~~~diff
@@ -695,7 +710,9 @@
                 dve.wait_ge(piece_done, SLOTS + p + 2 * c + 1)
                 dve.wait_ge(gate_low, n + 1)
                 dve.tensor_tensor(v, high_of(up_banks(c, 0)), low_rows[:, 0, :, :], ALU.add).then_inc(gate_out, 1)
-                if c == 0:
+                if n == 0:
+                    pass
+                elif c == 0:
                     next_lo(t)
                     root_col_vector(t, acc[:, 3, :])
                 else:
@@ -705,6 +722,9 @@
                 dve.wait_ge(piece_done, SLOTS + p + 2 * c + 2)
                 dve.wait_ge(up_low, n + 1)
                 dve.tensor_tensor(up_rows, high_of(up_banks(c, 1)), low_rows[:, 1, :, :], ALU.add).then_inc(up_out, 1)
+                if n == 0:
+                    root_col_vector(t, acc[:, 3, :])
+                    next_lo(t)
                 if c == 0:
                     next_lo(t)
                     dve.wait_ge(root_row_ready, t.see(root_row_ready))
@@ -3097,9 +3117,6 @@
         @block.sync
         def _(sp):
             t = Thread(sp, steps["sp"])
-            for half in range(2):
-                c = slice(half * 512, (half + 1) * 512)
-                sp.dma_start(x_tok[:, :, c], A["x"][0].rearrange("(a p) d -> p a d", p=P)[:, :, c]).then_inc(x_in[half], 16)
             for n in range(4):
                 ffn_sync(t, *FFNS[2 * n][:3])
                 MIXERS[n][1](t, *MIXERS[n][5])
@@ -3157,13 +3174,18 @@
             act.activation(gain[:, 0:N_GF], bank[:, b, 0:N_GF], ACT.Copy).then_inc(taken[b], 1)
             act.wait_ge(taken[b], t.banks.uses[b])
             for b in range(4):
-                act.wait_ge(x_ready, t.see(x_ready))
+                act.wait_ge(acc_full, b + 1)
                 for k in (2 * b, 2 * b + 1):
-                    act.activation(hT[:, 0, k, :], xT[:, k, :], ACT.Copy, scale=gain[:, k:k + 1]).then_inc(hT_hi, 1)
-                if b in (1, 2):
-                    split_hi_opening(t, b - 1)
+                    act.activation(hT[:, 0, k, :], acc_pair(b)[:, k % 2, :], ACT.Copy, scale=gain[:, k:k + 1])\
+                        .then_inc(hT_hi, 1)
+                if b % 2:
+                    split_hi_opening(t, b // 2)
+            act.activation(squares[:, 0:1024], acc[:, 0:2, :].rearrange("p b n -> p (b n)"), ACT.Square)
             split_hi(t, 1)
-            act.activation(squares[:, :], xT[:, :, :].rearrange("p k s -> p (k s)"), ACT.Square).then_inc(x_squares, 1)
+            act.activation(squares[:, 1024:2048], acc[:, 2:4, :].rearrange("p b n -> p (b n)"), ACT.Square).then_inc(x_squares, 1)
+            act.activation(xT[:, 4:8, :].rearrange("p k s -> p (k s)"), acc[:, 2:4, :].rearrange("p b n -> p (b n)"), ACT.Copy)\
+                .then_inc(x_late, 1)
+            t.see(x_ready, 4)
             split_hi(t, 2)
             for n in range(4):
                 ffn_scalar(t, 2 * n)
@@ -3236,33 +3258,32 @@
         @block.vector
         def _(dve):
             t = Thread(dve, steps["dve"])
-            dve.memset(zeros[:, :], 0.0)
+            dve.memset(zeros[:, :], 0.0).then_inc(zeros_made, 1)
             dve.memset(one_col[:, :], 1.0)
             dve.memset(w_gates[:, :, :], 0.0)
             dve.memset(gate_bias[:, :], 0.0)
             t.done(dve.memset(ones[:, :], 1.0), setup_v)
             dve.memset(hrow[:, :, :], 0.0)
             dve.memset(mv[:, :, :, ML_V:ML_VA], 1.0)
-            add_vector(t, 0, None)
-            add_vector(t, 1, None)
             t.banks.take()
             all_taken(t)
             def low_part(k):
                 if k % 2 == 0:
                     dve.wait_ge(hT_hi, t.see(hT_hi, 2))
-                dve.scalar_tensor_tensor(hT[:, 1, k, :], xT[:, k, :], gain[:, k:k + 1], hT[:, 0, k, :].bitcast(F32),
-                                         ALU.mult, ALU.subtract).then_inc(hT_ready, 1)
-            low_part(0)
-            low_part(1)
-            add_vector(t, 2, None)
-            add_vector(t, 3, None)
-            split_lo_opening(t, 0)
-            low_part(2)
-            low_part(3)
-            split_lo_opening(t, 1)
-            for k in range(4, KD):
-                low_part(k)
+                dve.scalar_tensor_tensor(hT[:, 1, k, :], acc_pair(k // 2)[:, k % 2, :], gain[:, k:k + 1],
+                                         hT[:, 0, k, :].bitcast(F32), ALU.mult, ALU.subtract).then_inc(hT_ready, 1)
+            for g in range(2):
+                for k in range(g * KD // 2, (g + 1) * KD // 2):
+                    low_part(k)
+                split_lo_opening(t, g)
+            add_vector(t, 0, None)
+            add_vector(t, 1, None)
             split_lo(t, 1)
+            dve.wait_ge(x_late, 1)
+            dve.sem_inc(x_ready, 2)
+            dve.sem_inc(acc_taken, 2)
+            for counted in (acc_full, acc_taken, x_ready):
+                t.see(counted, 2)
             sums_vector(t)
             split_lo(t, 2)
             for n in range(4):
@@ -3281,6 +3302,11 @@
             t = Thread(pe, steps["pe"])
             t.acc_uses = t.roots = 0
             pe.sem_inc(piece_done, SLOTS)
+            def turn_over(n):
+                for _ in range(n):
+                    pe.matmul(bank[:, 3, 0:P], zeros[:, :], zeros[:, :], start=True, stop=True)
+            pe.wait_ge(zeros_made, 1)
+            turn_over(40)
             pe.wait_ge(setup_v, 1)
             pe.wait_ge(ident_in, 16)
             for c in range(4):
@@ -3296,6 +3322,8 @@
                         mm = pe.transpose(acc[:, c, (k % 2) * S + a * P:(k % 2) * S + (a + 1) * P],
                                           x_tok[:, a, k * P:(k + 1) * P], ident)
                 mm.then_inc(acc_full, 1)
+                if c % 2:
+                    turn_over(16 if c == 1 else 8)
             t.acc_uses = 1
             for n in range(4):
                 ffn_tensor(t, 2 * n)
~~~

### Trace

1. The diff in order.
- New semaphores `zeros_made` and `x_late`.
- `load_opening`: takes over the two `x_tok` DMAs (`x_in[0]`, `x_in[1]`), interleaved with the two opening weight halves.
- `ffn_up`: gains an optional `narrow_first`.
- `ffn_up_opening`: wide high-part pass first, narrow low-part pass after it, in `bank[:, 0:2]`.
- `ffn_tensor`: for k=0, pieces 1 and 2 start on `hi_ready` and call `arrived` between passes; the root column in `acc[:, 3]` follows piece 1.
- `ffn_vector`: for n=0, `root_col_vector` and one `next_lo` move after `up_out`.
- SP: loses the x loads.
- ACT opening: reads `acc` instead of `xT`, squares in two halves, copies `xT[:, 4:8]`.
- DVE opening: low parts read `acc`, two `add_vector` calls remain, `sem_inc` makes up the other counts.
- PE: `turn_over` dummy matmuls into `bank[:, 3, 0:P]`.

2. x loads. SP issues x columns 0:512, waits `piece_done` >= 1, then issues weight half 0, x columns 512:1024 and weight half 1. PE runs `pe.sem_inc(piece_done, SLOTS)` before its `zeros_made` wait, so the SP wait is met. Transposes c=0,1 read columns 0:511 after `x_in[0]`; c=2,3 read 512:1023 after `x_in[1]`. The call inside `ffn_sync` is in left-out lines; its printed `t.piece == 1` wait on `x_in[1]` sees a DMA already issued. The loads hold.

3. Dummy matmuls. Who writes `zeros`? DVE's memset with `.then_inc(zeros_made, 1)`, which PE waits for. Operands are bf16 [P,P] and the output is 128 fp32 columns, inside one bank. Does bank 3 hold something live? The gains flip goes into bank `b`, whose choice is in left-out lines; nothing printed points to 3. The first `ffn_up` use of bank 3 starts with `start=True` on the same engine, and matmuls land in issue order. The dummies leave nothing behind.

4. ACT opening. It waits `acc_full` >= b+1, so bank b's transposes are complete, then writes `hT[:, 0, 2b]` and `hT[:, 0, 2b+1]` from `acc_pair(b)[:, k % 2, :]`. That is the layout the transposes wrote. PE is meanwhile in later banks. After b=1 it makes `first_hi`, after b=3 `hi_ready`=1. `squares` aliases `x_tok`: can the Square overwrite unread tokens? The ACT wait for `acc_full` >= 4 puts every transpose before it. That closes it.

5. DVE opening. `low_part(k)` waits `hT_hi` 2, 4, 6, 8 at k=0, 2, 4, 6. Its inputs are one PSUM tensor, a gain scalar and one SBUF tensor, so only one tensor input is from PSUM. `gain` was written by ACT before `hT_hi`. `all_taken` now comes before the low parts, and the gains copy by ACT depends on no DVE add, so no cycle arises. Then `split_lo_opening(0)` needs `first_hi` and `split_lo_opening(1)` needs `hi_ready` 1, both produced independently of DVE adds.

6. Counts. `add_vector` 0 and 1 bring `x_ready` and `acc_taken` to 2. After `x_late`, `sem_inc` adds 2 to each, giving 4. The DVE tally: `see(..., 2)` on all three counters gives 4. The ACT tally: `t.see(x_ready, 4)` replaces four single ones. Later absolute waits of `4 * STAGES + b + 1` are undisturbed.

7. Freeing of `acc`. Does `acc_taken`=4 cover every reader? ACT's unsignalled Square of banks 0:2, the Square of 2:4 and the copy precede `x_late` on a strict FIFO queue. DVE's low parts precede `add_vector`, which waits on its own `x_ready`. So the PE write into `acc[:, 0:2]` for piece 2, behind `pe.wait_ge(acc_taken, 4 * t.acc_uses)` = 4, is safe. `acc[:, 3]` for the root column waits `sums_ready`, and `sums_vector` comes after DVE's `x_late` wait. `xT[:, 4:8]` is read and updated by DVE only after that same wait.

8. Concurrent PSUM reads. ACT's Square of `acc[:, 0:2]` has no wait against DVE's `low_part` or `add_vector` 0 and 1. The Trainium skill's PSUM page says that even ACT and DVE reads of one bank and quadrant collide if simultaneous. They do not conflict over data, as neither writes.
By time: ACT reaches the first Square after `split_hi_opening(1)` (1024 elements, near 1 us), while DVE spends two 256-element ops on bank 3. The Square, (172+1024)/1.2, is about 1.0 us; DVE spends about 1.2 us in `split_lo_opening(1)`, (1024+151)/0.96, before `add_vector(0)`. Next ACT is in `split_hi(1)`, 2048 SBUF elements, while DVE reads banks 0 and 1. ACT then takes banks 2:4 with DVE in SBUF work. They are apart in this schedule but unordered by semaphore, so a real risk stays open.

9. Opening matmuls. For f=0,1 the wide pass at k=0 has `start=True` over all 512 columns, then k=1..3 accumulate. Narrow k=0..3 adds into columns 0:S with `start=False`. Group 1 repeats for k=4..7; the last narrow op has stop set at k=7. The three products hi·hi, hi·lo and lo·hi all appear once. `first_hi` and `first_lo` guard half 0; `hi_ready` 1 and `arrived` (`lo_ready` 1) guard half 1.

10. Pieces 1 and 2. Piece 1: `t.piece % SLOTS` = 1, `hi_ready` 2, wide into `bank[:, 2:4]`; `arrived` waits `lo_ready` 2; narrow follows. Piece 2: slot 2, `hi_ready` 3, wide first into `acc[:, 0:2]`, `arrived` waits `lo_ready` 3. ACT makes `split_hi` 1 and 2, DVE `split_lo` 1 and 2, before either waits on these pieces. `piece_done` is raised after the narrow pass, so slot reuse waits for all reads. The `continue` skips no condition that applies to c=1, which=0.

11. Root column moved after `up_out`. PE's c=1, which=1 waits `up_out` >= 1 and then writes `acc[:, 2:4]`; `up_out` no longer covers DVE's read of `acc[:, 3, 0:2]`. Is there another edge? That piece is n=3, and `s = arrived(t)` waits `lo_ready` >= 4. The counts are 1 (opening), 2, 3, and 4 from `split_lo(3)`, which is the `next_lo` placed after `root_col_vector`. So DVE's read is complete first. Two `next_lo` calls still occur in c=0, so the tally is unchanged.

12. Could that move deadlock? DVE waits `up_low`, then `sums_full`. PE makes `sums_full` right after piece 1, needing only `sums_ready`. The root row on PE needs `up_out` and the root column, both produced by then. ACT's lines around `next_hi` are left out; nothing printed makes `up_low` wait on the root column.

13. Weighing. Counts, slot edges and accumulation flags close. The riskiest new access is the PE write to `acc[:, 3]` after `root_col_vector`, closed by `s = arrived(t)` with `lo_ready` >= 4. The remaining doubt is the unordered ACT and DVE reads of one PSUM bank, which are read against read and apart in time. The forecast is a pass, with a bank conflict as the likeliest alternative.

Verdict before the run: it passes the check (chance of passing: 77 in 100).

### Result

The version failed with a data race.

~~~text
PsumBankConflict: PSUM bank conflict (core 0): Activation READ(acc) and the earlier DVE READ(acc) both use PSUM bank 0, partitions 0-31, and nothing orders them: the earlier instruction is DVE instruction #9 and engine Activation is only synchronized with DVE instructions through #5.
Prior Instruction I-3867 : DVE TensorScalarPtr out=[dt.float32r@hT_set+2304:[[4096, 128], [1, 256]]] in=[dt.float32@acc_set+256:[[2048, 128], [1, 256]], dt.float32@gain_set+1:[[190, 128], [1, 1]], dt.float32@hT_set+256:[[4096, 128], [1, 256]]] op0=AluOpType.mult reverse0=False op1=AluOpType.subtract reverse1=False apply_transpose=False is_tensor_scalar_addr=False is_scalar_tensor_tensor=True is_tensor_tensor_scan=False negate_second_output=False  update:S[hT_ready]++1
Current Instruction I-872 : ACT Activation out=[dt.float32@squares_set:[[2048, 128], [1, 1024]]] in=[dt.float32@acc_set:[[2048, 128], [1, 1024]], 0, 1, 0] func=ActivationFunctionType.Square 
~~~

TASK ITEM
As listed above, the lines from the line with "- DVE opening: low" to the line with "3. Dummy matmuls." are to be echoed exactly, with both ends included and nothing added.

PROBLEM SOLUTION
- DVE opening: low parts read `acc`, two `add_vector` calls remain, `sem_inc` makes up the other counts.
- PE: `turn_over` dummy matmuls into `bank[:, 3, 0:P]`.

2. x loads. SP issues x columns 0:512, waits `piece_done` >= 1, then issues weight half 0, x columns 512:1024 and weight half 1. PE runs `pe.sem_inc(piece_done, SLOTS)` before its `zeros_made` wait, so the SP wait is met. Transposes c=0,1 read columns 0:511 after `x_in[0]`; c=2,3 read 512:1023 after `x_in[1]`. The call inside `ffn_sync` is in left-out lines; its printed `t.piece == 1` wait on `x_in[1]` sees a DMA already issued. The loads hold.

3. Dummy matmuls. Who writes `zeros`? DVE's memset with `.then_inc(zeros_made, 1)`, which PE waits for. Operands are bf16 [P,P] and the output is 128 fp32 columns, inside one bank. Does bank 3 hold something live? The gains flip goes into bank `b`, whose choice is in left-out lines; nothing printed points to 3. The first `ffn_up` use of bank 3 starts with `start=True` on the same engine, and matmuls land in issue order. The dummies leave nothing behind.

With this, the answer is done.